Content starts
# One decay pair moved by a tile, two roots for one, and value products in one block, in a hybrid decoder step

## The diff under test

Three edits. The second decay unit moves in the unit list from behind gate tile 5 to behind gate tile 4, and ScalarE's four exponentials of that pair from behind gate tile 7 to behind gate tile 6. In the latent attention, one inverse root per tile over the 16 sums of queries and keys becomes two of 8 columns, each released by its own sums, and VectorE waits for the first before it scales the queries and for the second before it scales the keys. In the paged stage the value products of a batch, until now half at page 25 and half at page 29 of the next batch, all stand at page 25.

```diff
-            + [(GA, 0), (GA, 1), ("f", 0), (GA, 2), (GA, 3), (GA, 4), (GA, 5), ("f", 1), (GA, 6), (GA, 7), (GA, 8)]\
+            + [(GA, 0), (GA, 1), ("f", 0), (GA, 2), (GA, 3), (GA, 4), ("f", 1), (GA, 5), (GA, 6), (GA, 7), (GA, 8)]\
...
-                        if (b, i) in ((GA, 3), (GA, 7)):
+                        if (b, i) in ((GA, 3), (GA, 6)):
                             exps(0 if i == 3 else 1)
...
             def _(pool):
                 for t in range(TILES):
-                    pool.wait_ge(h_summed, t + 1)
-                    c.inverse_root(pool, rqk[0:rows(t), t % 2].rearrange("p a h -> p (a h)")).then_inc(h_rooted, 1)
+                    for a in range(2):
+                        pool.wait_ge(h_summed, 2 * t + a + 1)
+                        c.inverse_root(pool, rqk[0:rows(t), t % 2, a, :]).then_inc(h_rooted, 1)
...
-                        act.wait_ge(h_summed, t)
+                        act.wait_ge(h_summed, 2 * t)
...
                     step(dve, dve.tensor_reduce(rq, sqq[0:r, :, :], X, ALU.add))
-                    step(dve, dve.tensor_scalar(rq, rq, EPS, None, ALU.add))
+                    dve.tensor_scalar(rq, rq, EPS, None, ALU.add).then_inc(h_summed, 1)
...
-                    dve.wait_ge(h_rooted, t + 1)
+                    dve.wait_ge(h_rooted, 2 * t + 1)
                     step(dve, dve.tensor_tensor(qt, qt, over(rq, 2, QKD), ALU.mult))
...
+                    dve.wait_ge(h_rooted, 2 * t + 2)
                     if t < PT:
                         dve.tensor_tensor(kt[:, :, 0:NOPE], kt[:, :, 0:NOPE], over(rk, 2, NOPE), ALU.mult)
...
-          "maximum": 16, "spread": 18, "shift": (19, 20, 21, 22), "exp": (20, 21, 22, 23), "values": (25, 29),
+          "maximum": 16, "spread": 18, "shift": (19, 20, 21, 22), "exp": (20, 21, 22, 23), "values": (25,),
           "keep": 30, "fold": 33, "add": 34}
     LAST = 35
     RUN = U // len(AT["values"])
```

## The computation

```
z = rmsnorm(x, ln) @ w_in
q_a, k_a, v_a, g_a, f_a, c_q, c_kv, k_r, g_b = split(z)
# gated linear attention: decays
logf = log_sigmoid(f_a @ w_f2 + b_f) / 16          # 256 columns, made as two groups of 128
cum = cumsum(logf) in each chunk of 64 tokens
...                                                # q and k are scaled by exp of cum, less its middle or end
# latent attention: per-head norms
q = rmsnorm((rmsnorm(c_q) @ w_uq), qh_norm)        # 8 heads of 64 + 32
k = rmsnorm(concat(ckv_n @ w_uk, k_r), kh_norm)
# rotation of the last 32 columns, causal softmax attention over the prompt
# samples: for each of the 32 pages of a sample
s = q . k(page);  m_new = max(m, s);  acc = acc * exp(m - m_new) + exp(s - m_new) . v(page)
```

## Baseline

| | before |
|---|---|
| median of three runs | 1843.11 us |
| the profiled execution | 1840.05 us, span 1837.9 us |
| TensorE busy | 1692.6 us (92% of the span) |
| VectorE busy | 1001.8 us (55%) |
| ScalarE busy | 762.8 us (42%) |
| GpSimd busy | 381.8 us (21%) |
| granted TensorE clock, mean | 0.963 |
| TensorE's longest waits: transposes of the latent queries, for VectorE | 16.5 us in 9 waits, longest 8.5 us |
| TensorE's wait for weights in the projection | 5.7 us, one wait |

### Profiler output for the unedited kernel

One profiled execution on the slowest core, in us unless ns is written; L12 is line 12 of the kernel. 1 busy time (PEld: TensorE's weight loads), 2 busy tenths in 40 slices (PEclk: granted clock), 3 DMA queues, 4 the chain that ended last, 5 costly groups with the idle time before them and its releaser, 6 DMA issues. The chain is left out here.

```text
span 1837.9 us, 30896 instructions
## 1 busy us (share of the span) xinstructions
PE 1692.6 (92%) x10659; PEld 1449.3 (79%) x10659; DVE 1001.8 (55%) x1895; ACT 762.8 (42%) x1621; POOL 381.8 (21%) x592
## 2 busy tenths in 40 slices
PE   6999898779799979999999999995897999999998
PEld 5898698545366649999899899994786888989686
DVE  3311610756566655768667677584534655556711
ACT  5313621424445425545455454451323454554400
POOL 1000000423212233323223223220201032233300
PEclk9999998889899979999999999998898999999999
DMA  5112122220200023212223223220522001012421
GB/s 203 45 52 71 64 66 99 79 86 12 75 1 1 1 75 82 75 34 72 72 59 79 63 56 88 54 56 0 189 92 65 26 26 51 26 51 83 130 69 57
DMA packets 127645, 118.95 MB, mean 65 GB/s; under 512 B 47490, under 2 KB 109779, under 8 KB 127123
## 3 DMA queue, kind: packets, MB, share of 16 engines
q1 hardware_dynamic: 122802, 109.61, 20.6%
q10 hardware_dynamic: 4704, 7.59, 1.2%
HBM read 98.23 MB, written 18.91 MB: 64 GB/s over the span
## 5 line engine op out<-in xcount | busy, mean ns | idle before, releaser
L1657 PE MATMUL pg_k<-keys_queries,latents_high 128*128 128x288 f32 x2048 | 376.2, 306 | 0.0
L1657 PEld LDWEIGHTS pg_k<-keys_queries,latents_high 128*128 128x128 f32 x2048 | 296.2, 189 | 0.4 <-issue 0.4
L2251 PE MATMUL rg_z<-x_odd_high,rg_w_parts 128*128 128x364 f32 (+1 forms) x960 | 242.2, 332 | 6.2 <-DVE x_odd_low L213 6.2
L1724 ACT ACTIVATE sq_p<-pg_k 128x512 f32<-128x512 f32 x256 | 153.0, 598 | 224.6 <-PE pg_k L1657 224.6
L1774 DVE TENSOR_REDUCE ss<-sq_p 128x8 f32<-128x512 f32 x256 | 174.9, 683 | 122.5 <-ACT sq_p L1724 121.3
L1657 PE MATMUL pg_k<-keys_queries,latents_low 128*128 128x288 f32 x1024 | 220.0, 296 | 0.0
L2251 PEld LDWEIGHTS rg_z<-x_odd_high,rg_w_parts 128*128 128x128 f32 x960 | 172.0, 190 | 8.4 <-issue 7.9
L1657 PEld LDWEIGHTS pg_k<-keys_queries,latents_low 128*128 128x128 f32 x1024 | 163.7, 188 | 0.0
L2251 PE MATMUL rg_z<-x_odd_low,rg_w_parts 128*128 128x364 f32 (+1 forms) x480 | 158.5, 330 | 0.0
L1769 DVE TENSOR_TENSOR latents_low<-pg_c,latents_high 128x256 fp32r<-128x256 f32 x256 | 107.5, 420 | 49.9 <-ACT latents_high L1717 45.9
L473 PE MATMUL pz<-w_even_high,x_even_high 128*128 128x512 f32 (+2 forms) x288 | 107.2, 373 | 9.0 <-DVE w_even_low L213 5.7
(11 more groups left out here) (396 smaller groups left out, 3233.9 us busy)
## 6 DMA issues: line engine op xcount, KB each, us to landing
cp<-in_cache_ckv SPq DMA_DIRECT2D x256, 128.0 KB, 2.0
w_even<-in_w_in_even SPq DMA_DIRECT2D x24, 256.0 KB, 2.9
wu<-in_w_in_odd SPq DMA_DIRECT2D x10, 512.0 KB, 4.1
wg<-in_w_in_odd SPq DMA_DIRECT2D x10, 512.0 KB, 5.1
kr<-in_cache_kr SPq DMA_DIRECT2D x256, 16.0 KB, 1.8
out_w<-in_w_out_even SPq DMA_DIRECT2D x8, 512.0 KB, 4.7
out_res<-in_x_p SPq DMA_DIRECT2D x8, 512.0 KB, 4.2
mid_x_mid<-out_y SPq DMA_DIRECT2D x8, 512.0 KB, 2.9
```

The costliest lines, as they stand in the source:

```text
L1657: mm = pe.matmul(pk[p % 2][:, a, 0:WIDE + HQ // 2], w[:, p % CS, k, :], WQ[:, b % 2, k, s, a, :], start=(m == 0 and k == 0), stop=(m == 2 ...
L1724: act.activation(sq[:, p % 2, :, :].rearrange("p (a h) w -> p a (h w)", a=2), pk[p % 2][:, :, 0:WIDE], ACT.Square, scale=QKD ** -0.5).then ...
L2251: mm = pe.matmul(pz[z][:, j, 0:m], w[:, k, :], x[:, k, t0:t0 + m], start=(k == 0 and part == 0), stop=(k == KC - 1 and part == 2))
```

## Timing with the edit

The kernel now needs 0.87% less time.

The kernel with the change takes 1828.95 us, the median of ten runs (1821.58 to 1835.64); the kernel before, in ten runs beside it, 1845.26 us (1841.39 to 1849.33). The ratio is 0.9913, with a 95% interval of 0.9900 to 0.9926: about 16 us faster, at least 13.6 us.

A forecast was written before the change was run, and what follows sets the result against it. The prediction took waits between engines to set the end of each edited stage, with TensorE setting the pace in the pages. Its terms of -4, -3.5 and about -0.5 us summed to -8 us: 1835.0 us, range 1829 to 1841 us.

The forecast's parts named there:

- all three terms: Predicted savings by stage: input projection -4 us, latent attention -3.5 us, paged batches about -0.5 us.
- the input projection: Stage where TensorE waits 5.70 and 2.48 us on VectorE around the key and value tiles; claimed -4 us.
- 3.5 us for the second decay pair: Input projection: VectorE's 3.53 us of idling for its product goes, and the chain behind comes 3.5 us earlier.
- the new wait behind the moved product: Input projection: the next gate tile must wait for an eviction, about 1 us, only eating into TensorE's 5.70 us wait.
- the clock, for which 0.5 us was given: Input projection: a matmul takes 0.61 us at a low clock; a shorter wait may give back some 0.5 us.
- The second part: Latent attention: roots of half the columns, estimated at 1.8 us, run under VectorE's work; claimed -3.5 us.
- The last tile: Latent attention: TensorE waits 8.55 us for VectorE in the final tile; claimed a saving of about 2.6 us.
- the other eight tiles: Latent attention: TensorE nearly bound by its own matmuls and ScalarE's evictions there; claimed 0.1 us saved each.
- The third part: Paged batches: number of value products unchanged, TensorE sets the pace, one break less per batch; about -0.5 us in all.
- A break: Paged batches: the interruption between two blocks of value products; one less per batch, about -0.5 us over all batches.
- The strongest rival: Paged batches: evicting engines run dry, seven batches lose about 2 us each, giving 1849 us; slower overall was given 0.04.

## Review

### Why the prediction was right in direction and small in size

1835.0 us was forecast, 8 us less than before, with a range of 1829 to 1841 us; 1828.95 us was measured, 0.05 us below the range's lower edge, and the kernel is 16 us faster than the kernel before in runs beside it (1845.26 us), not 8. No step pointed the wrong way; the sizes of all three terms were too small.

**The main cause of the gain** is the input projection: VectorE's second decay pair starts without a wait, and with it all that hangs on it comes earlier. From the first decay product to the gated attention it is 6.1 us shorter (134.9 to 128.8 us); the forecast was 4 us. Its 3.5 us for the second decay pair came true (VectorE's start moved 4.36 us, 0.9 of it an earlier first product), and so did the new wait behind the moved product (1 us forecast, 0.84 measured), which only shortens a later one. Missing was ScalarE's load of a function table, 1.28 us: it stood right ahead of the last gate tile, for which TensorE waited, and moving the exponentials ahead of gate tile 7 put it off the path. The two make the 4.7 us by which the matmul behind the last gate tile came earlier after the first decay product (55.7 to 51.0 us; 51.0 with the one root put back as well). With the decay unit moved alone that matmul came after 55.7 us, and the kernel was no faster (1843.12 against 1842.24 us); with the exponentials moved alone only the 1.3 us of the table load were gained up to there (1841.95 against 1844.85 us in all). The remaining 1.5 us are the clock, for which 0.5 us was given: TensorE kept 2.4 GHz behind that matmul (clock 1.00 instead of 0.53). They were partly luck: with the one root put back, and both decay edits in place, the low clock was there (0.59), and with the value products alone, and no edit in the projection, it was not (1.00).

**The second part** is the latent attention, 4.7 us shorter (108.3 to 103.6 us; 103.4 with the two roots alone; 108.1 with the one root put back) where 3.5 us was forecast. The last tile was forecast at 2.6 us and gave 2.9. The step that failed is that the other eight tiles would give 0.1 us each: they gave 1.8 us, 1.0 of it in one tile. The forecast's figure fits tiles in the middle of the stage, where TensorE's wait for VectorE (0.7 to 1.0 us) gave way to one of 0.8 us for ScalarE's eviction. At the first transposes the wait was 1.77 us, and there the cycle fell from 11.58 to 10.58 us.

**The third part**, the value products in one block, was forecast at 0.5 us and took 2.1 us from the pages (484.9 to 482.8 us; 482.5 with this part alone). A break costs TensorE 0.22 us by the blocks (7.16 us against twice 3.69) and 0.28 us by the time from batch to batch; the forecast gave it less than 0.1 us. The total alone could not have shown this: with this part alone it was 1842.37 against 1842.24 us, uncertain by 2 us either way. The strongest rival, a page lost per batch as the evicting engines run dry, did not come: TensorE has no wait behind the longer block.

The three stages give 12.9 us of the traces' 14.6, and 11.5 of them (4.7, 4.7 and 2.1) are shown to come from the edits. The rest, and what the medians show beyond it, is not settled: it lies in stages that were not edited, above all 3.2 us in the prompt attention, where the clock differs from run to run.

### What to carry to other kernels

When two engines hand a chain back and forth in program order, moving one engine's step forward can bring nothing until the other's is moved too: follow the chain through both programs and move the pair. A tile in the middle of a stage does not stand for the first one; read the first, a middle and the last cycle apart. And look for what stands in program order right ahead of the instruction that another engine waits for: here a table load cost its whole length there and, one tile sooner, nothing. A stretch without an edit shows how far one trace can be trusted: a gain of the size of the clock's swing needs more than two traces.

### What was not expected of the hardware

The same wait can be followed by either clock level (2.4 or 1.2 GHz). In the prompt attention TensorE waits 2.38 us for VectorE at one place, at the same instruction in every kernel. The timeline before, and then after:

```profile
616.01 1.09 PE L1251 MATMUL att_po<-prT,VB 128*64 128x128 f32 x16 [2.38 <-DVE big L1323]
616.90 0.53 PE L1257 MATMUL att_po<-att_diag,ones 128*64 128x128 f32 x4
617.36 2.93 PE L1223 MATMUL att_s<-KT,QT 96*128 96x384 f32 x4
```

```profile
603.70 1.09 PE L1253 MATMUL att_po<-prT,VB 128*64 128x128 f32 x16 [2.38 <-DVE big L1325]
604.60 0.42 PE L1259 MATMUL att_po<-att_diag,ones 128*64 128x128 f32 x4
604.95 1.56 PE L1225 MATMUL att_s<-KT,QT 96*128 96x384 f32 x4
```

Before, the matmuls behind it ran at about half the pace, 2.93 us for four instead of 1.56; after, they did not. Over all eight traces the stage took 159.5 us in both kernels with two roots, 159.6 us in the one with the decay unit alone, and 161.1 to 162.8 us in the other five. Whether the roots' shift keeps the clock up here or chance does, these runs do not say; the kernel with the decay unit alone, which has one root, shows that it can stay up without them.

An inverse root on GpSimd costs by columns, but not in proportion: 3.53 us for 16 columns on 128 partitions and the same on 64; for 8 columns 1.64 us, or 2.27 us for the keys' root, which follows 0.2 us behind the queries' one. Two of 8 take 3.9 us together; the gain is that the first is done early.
Content ends
### [Your objective]
Copy, exactly and with nothing added, the lines from the one containing "### What was not expected of the hardware" through the end of the records.

### [Written reply]
### What was not expected of the hardware

The same wait can be followed by either clock level (2.4 or 1.2 GHz). In the prompt attention TensorE waits 2.38 us for VectorE at one place, at the same instruction in every kernel. The timeline before, and then after:

```profile
616.01 1.09 PE L1251 MATMUL att_po<-prT,VB 128*64 128x128 f32 x16 [2.38 <-DVE big L1323]
616.90 0.53 PE L1257 MATMUL att_po<-att_diag,ones 128*64 128x128 f32 x4
617.36 2.93 PE L1223 MATMUL att_s<-KT,QT 96*128 96x384 f32 x4
```

```profile
603.70 1.09 PE L1253 MATMUL att_po<-prT,VB 128*64 128x128 f32 x16 [2.38 <-DVE big L1325]
604.60 0.42 PE L1259 MATMUL att_po<-att_diag,ones 128*64 128x128 f32 x4
604.95 1.56 PE L1225 MATMUL att_s<-KT,QT 96*128 96x384 f32 x4
```

Before, the matmuls behind it ran at about half the pace, 2.93 us for four instead of 1.56; after, they did not. Over all eight traces the stage took 159.5 us in both kernels with two roots, 159.6 us in the one with the decay unit alone, and 161.1 to 162.8 us in the other five. Whether the roots' shift keeps the clock up here or chance does, these runs do not say; the kernel with the decay unit alone, which has one root, shows that it can stay up without them.

An inverse root on GpSimd costs by columns, but not in proportion: 3.53 us for 16 columns on 128 partitions and the same on 64; for 8 columns 1.64 us, or 2.27 us for the keys' root, which follows 0.2 us behind the queries' one. Two of 8 take 3.9 us together; the gain is that the first is done early.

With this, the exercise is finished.